**What is expected:** Which lines of the data below include the string "seed"? Return each of them.

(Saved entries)
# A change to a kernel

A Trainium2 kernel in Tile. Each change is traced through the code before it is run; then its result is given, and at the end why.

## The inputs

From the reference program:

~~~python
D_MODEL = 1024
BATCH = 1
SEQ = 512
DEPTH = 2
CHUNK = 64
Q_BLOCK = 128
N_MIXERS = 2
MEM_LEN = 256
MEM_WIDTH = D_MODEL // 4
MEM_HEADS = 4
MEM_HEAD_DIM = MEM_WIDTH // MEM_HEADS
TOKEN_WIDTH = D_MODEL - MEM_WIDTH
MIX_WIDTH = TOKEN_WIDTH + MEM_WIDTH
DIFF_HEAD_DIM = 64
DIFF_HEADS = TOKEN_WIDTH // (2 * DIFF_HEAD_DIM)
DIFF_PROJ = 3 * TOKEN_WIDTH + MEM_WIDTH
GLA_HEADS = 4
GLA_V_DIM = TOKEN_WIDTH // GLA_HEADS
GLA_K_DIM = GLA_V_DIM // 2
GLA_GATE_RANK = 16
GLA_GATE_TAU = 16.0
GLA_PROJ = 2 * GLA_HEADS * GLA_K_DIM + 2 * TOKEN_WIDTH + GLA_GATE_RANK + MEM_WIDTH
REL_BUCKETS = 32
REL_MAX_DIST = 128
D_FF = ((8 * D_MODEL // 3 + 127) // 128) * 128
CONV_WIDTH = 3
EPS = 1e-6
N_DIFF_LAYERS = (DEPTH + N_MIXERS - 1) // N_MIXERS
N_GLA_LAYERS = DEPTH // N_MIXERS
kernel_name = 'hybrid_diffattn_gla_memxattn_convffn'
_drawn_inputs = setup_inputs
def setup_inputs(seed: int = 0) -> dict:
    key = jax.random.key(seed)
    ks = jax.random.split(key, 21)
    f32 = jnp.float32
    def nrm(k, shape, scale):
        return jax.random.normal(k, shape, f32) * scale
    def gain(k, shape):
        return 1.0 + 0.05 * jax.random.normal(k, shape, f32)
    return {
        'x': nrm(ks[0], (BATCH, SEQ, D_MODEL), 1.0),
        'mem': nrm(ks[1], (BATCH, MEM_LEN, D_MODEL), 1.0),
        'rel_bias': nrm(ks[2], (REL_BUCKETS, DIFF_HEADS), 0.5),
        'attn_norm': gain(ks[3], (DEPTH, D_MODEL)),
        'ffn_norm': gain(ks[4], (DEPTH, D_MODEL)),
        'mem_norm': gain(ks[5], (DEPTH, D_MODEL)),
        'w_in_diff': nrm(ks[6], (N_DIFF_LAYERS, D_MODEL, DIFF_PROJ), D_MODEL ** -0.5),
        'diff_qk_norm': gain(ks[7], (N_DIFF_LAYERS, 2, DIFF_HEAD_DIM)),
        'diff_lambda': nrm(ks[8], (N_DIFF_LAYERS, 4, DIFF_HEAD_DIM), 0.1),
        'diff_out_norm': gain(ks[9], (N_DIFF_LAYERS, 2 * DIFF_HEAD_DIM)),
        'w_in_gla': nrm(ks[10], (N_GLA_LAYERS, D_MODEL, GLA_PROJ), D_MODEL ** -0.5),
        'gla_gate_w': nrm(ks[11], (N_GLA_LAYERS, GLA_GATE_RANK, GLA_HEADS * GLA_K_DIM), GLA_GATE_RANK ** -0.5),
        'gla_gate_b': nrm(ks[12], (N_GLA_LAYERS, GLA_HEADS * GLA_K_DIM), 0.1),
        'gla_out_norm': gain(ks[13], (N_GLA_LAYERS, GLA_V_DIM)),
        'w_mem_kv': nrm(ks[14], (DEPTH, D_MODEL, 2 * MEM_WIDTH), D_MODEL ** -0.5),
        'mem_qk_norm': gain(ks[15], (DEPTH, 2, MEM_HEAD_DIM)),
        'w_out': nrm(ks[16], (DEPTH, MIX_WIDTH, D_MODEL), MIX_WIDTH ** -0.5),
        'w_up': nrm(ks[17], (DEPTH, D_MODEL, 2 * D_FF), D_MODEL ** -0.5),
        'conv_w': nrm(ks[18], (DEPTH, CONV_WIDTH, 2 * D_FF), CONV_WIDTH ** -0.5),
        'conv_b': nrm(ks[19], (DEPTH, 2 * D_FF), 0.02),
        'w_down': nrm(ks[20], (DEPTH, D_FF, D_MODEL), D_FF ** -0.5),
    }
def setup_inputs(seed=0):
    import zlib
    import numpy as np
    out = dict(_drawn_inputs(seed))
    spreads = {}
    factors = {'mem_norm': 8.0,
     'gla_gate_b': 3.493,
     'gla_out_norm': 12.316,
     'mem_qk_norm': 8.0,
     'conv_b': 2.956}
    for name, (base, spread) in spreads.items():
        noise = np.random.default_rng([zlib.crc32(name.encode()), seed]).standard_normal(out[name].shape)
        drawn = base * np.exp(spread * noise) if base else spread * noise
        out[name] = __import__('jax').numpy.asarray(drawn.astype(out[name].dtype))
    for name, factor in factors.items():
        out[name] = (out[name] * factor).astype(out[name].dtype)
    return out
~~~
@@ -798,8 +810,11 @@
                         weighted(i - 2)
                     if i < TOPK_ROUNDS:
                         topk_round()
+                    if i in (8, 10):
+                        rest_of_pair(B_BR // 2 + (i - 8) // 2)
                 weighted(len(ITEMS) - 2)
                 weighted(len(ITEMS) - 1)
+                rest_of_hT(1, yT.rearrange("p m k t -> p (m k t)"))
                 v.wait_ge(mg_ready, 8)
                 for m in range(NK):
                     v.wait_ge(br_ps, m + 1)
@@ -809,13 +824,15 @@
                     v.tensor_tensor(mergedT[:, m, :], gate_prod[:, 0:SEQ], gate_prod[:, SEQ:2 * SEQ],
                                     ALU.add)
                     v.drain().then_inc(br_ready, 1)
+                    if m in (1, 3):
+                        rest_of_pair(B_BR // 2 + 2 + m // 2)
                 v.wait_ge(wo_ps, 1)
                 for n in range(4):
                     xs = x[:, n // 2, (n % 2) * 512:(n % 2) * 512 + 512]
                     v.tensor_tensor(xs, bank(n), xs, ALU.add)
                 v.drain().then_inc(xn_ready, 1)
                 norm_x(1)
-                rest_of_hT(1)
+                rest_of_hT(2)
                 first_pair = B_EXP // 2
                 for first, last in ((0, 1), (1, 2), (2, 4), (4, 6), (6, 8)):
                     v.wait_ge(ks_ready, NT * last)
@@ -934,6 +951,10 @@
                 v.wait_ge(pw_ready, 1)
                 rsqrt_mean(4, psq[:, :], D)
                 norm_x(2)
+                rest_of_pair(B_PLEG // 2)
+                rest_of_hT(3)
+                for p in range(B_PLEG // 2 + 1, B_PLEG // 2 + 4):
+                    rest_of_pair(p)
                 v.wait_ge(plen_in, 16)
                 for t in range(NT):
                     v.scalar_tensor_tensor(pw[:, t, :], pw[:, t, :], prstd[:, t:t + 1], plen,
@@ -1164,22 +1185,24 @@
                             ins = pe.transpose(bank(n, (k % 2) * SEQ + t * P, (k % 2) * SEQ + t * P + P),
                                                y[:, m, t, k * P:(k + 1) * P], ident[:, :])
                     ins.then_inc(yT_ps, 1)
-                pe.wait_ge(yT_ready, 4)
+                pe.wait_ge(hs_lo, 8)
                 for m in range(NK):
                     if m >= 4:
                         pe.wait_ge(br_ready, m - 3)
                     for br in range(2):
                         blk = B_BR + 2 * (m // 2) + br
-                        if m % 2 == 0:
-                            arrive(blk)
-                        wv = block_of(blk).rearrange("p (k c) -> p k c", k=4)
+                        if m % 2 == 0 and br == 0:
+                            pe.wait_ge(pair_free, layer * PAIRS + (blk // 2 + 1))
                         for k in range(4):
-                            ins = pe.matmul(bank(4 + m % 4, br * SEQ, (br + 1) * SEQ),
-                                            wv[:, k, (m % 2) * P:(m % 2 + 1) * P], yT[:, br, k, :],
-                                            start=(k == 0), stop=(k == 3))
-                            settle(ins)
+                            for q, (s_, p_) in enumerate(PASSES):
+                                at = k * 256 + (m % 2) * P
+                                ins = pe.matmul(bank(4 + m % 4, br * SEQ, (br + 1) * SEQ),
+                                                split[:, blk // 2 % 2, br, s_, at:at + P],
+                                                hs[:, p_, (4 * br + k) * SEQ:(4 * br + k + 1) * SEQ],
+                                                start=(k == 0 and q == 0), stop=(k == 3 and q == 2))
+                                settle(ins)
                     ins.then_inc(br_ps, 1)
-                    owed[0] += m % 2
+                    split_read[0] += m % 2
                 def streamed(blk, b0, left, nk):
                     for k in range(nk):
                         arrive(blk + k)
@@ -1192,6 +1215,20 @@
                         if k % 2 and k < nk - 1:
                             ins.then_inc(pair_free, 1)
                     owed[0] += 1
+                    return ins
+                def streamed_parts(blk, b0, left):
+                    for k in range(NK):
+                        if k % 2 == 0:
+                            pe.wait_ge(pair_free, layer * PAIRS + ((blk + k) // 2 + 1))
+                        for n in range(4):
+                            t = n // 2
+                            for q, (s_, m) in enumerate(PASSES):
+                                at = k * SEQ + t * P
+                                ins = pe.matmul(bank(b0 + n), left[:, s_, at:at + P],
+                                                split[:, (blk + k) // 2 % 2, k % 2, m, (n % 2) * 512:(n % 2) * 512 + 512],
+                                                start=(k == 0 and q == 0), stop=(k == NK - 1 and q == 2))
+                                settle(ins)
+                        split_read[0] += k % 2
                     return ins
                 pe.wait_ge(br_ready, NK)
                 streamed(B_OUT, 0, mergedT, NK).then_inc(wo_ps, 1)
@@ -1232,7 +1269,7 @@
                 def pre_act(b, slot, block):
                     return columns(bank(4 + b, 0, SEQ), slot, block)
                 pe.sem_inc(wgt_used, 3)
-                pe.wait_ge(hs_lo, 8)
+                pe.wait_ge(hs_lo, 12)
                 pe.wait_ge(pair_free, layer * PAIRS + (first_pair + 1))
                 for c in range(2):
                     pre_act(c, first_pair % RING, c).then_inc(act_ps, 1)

**Task solution:**
def setup_inputs(seed: int = 0) -> dict:
    key = jax.random.key(seed)
def setup_inputs(seed=0):
    out = dict(_drawn_inputs(seed))
        noise = np.random.default_rng([zlib.crc32(name.encode()), seed]).standard_normal(out[name].shape)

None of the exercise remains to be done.